(RECORDS SUPPLIED Opens)

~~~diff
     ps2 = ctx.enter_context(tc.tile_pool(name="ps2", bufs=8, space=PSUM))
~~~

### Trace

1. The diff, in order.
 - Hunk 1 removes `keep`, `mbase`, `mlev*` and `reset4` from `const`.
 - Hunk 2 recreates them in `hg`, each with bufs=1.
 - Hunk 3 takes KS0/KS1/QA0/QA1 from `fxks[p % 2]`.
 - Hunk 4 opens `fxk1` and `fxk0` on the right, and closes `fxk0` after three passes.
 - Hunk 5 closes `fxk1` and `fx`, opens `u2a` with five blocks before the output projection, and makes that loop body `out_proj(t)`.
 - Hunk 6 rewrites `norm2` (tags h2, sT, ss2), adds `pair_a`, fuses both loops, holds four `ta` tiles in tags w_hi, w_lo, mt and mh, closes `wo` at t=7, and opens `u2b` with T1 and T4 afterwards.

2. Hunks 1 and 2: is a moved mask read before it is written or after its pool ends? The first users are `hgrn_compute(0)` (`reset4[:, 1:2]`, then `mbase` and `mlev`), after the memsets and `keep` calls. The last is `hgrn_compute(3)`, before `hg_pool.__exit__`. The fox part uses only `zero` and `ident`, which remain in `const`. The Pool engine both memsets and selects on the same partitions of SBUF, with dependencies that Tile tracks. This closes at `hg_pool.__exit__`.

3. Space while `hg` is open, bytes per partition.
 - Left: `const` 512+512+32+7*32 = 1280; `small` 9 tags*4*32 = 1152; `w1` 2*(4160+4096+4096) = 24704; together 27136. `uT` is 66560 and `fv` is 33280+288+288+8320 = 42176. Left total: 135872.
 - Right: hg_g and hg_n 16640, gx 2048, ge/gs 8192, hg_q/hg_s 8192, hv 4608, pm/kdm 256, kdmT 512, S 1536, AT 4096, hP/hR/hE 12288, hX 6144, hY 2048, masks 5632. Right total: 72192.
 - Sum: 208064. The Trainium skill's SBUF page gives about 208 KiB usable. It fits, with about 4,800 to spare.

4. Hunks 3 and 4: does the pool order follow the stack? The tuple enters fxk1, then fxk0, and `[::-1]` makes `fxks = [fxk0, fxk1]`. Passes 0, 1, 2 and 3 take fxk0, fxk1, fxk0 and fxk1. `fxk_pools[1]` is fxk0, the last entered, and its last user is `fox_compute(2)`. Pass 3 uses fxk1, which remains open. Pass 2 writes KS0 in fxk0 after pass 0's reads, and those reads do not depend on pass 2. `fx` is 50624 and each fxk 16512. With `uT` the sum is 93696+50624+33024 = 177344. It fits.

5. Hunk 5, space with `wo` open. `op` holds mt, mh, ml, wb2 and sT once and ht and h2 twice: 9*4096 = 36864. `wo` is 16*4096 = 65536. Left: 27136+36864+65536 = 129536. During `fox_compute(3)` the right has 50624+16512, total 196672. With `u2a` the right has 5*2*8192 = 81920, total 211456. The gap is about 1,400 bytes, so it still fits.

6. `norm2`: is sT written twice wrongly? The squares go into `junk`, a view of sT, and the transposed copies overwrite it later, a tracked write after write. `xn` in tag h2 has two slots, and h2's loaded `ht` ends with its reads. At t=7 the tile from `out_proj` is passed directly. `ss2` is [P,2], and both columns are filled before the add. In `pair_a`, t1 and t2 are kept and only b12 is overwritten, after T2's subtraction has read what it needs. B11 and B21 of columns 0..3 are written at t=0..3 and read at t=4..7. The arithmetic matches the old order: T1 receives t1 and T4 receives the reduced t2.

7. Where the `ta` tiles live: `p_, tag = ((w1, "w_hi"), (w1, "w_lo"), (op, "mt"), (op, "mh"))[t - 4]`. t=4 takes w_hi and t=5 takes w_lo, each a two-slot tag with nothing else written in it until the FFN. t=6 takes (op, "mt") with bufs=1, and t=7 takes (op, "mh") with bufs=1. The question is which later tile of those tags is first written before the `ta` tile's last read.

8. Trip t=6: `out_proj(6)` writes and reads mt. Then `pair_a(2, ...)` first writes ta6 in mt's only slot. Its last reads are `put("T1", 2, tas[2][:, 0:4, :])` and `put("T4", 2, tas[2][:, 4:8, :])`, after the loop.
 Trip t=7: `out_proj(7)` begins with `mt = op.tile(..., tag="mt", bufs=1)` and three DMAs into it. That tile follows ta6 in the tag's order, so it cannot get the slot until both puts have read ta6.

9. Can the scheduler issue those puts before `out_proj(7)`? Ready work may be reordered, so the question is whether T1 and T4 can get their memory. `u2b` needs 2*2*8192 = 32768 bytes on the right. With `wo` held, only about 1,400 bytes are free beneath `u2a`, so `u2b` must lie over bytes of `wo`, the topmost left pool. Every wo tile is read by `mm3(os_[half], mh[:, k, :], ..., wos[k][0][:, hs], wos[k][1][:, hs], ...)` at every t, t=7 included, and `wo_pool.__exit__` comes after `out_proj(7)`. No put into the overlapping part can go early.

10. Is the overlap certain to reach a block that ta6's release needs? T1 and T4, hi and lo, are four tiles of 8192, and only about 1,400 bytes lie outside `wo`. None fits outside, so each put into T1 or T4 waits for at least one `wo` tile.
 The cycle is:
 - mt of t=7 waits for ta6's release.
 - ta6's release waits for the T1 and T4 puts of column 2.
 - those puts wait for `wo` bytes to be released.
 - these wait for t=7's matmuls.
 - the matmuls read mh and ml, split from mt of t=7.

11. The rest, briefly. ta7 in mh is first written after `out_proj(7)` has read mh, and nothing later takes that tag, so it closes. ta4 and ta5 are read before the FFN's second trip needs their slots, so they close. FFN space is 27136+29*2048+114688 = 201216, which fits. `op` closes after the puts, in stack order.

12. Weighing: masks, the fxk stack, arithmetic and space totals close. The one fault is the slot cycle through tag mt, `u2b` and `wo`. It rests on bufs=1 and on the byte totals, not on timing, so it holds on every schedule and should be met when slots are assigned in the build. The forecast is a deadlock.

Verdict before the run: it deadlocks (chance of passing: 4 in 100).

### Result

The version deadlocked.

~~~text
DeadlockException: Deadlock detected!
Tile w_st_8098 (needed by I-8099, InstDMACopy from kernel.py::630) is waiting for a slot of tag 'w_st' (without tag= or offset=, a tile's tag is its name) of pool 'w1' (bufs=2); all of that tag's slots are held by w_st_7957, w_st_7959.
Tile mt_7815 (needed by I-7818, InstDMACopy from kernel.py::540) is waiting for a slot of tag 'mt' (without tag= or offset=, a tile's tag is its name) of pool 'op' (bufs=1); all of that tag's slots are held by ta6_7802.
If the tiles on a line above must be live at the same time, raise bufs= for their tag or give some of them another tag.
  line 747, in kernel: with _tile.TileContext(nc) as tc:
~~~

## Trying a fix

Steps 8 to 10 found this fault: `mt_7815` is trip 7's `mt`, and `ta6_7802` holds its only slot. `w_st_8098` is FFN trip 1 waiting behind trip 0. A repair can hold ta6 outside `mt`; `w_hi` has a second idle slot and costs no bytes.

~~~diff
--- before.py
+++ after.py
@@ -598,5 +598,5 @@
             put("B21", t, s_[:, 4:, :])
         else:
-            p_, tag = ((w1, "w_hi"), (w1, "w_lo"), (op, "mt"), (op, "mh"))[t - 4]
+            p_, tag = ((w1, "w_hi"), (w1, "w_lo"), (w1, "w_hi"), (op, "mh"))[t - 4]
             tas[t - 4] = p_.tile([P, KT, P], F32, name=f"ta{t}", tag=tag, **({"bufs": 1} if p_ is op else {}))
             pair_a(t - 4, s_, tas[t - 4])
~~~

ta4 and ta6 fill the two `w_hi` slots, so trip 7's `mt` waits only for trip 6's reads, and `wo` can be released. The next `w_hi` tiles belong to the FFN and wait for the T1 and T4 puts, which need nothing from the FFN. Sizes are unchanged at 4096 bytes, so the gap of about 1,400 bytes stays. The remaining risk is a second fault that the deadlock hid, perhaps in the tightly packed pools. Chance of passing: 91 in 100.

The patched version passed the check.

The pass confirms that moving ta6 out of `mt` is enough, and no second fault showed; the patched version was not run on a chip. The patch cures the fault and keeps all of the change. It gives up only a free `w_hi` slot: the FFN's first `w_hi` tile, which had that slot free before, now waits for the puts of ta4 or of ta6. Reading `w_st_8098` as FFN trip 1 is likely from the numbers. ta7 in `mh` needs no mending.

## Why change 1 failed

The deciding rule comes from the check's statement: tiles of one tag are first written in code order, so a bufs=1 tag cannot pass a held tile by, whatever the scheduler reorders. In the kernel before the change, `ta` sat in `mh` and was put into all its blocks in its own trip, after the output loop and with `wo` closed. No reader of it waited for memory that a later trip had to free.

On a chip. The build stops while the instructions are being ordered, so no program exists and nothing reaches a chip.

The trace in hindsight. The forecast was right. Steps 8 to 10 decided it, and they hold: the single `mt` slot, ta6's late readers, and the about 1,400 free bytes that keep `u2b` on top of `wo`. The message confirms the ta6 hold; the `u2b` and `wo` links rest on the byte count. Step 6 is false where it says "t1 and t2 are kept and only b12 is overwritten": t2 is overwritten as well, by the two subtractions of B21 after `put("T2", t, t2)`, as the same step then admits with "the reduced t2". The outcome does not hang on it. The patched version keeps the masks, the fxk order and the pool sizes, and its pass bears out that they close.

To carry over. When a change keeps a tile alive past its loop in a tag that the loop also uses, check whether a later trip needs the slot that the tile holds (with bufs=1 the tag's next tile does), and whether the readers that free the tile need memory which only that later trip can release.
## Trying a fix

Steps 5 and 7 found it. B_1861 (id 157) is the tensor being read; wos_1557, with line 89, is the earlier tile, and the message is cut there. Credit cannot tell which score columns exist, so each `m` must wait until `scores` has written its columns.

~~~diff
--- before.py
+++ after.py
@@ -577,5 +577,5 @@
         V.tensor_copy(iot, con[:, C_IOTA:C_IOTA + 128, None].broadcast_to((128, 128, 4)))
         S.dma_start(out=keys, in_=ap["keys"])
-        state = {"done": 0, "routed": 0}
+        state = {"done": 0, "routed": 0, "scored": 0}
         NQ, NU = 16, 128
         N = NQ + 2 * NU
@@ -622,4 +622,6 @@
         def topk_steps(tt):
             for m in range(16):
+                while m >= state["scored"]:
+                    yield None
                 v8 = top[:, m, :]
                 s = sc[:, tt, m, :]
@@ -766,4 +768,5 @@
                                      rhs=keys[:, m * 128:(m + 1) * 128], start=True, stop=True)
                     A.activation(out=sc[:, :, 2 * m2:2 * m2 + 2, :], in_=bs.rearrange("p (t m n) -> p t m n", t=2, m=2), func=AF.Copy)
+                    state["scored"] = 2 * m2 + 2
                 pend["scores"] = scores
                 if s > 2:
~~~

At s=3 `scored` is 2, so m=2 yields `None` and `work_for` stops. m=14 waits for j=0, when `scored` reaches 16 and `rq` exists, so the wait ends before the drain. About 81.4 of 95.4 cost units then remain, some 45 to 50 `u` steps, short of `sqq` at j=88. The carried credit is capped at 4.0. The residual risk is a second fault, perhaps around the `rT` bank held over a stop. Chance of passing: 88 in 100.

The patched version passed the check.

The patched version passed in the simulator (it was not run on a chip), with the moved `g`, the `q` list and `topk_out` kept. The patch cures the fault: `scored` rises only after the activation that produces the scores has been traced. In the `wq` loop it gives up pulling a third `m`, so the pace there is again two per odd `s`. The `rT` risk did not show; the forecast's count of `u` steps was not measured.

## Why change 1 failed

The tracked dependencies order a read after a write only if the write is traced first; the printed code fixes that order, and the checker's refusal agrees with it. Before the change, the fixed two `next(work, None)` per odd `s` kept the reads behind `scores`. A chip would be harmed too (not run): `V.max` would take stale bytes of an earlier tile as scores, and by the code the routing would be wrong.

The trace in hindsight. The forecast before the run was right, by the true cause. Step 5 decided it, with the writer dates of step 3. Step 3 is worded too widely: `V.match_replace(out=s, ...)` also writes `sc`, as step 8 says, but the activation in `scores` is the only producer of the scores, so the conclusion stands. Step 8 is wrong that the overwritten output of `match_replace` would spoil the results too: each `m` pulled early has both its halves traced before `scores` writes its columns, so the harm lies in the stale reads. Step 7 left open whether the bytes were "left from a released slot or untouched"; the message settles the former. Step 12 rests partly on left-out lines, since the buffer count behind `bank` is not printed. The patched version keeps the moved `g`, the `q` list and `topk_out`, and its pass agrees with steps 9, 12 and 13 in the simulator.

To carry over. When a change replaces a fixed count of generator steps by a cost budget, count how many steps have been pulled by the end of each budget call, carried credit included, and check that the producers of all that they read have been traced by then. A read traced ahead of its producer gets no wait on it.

(RECORDS SUPPLIED Closes)

■ **WORK INSTRUCTION**: Filter the records above and copy every line that contains the word "fxks".

■ **OUTPUT OF THE TASK**:
 - Hunk 3 takes KS0/KS1/QA0/QA1 from `fxks[p % 2]`.
4. Hunks 3 and 4: does the pool order follow the stack? The tuple enters fxk1, then fxk0, and `[::-1]` makes `fxks = [fxk0, fxk1]`. Passes 0, 1, 2 and 3 take fxk0, fxk1, fxk0 and fxk1. `fxk_pools[1]` is fxk0, the last entered, and its last user is `fox_compute(2)`. Pass 3 uses fxk1, which remains open. Pass 2 writes KS0 in fxk0 after pass 0's reads, and those reads do not depend on pass 2. `fx` is 50624 and each fxk 16512. With `uT` the sum is 93696+50624+33024 = 177344. It fits.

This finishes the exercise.